Exercise aim => Go through the records and filter out every line lacking the word "tiles"; copy the lines that remain.

--*--

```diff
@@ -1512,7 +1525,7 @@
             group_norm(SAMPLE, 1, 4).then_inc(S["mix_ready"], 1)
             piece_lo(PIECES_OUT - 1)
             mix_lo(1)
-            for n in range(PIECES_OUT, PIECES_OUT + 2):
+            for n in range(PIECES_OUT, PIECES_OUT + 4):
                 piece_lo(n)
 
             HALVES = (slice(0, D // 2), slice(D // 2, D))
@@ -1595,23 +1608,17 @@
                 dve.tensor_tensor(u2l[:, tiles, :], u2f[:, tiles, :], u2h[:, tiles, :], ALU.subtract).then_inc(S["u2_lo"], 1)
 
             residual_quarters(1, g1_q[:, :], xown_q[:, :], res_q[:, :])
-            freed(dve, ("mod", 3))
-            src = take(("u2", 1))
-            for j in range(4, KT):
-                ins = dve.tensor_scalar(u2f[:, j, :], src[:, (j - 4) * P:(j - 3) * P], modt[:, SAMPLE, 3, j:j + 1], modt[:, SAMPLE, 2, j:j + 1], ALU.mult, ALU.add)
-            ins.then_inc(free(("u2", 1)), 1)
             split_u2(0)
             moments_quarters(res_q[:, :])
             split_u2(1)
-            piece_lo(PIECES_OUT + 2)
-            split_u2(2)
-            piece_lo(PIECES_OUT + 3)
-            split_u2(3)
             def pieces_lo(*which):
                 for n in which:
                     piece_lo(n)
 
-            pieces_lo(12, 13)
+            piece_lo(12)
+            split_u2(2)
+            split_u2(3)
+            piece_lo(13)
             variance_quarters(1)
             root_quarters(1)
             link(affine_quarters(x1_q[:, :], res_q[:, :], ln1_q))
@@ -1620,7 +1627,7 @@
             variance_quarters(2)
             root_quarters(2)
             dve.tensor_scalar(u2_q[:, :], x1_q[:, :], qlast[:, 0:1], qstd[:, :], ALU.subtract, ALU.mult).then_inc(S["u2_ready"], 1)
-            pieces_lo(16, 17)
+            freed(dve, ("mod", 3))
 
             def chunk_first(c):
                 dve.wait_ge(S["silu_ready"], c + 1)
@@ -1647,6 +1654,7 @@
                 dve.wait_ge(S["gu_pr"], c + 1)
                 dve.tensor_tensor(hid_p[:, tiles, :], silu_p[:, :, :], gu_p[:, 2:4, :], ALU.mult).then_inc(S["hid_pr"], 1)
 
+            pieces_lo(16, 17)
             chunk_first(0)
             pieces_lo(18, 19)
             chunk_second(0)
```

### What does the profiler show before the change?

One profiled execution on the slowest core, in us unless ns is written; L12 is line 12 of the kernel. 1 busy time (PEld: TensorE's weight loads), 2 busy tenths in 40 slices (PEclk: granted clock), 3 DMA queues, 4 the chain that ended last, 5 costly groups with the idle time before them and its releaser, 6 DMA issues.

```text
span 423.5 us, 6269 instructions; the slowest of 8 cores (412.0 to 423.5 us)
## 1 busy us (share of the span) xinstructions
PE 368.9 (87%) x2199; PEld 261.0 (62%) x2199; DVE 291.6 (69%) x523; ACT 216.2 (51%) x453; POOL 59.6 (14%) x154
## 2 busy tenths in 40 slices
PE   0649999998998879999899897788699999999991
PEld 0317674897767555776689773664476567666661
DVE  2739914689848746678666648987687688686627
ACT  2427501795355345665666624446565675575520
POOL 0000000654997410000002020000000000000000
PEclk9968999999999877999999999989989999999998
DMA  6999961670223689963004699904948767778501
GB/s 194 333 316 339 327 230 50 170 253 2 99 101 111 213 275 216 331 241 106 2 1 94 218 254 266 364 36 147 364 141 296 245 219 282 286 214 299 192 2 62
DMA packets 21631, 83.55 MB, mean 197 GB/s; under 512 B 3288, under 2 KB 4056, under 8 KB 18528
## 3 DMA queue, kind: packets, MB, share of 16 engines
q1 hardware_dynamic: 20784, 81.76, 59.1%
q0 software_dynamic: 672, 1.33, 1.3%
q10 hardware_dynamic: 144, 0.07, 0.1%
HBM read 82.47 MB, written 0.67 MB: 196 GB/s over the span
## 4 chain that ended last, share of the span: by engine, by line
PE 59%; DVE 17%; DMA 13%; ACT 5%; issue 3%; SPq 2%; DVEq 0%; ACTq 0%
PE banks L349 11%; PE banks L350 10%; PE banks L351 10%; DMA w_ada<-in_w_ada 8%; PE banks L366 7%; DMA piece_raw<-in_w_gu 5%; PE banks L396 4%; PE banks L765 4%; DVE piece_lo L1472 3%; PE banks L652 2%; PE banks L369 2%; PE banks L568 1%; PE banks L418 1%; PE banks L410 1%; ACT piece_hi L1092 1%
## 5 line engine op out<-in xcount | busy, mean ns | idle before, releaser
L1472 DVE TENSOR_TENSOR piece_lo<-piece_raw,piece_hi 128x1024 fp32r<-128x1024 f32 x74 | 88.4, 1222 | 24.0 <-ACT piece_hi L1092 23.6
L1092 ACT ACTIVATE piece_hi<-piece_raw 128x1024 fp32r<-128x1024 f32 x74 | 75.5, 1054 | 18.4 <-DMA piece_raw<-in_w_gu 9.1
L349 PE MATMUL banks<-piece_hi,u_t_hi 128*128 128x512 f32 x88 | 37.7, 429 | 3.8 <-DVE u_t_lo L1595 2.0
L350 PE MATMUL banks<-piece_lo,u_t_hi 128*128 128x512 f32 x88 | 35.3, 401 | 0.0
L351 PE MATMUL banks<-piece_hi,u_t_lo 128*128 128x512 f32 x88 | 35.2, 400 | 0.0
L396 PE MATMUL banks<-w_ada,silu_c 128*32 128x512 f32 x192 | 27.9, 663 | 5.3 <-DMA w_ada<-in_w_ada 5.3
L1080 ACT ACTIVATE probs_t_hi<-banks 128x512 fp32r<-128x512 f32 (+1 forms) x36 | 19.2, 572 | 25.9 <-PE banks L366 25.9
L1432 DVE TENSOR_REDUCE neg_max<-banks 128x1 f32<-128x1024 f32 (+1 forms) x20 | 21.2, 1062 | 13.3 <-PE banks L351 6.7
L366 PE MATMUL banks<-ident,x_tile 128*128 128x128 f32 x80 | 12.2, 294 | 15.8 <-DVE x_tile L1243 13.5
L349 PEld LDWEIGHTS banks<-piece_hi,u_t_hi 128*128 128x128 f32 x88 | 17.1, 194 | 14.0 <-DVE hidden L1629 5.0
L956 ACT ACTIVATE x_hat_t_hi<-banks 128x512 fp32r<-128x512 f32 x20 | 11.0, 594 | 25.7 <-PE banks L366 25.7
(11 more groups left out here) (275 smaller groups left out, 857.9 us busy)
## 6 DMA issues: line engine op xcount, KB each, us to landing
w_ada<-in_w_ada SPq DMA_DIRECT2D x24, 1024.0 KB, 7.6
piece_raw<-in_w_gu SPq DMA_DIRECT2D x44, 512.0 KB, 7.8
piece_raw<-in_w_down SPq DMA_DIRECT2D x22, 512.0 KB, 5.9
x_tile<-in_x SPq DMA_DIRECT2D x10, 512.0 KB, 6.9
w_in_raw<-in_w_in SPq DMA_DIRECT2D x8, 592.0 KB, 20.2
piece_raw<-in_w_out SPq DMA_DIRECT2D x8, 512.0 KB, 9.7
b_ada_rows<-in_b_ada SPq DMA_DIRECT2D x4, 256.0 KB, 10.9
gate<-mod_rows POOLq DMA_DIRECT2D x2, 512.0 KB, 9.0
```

--*--

Solution to the problem =>
                 dve.tensor_tensor(u2l[:, tiles, :], u2f[:, tiles, :], u2h[:, tiles, :], ALU.subtract).then_inc(S["u2_lo"], 1)
                 dve.tensor_tensor(hid_p[:, tiles, :], silu_p[:, :, :], gu_p[:, 2:4, :], ALU.mult).then_inc(S["hid_pr"], 1)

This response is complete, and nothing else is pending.